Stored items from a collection
■ ■ ■ ■ ■ ■ ■

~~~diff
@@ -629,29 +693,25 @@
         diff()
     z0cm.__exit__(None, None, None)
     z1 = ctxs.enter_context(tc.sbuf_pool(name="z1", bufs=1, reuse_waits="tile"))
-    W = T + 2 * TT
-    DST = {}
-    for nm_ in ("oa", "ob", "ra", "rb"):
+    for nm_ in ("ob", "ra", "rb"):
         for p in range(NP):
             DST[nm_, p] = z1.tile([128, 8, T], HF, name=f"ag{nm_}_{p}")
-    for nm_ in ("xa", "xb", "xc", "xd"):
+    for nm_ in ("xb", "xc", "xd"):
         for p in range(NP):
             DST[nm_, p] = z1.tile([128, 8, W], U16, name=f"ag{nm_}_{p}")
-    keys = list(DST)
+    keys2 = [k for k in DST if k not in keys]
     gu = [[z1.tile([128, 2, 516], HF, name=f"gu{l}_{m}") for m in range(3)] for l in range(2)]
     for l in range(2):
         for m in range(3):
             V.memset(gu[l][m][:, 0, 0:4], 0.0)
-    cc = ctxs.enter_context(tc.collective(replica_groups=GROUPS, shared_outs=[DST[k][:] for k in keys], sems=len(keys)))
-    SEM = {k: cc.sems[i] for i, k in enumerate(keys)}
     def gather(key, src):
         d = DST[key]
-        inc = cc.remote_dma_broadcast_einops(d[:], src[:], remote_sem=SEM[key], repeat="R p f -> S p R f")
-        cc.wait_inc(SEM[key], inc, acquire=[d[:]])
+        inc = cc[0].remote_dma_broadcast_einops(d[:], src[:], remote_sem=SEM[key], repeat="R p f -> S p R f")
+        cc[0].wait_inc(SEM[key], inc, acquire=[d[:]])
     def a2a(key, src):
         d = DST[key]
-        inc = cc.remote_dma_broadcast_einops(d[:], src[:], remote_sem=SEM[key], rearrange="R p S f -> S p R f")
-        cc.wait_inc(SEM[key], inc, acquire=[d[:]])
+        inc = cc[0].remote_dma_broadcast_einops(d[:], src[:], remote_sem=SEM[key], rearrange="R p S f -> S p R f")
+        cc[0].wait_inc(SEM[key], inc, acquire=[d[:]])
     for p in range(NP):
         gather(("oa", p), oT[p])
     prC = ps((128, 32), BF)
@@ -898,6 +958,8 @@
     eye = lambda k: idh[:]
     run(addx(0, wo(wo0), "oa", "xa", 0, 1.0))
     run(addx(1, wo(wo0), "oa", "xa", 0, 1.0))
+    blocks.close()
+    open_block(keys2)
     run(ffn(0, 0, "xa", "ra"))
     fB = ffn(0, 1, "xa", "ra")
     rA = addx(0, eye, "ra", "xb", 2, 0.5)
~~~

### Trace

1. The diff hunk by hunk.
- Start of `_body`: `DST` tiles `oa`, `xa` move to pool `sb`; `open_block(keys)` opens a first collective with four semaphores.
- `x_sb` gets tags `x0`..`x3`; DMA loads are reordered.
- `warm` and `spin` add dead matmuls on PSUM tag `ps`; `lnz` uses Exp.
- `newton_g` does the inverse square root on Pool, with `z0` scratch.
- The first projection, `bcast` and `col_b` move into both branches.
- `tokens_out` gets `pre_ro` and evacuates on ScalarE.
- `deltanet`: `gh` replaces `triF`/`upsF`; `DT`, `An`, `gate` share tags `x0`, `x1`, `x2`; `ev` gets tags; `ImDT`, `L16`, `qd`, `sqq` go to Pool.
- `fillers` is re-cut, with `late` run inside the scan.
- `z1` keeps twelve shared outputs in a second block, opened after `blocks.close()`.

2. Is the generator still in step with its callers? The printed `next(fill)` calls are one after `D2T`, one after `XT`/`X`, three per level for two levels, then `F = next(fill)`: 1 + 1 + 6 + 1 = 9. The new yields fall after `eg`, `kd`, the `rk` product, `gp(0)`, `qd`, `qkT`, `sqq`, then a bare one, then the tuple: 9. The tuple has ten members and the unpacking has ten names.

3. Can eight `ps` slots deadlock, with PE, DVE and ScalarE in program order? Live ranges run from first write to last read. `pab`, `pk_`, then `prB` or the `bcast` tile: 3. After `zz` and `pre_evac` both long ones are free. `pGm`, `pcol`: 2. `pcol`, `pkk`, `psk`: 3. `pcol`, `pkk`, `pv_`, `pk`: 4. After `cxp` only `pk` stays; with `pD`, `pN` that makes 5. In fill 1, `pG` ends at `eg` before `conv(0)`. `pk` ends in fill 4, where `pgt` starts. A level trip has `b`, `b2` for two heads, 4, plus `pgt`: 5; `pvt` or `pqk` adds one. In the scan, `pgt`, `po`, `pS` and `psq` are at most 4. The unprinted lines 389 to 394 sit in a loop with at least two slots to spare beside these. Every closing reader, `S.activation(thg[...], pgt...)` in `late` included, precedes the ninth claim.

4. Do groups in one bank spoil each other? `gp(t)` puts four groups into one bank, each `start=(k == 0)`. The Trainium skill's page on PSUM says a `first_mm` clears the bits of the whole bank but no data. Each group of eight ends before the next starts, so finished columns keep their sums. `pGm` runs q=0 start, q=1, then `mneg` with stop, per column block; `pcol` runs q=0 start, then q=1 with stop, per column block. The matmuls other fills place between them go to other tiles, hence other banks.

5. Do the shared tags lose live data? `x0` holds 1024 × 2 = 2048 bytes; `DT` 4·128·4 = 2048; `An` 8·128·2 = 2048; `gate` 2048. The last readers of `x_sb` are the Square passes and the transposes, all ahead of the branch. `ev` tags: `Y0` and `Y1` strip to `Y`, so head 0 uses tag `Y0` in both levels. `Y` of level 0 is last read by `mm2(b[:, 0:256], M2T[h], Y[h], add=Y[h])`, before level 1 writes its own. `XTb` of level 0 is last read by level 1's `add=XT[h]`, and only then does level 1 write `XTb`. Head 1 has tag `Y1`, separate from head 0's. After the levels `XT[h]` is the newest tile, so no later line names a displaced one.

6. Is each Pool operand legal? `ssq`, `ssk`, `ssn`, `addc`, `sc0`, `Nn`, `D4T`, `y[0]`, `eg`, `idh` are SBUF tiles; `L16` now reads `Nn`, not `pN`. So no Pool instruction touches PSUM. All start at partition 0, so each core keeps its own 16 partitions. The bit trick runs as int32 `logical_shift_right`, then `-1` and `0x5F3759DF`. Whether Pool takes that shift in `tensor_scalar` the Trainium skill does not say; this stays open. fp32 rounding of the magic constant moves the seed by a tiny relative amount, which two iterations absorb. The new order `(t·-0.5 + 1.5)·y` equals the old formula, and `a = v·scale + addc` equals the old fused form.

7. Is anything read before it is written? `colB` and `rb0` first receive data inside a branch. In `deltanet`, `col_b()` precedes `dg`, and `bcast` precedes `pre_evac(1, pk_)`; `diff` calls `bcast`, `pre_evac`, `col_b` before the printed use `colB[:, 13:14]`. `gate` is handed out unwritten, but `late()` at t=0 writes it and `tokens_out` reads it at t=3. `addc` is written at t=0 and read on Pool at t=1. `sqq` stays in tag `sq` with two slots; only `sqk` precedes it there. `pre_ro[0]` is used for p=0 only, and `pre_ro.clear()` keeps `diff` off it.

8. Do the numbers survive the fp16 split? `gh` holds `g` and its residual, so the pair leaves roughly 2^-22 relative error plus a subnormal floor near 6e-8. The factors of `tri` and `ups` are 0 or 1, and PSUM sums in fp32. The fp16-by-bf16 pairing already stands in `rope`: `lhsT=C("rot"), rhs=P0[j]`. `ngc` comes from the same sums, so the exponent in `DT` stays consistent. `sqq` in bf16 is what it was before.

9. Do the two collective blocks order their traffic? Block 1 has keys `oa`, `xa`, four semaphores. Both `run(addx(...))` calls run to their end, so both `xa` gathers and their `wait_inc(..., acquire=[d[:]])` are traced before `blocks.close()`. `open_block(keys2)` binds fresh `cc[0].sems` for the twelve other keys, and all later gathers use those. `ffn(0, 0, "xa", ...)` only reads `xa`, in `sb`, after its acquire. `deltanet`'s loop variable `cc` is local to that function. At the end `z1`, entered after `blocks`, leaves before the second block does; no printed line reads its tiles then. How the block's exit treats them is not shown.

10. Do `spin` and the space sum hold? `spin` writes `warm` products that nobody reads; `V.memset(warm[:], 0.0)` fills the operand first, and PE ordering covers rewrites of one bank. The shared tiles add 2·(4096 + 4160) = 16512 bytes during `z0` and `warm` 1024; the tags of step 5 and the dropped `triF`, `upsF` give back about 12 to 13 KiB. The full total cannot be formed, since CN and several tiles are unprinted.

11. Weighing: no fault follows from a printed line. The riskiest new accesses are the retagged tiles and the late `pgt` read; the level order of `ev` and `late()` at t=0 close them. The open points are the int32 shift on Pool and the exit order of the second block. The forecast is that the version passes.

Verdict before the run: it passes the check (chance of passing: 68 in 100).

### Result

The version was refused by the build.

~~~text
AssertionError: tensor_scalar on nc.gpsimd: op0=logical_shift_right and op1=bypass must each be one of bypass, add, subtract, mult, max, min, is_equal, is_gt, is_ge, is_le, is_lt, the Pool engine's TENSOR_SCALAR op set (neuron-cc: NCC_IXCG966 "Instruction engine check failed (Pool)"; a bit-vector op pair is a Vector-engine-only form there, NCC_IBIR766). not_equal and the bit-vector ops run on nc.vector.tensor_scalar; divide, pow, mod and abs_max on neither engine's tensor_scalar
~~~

■ ■ ■ ■ ■ ■ ■

- What this task involves
Counting only lines of the data above that hold "gets", report the total and nothing else.

- Expected output
3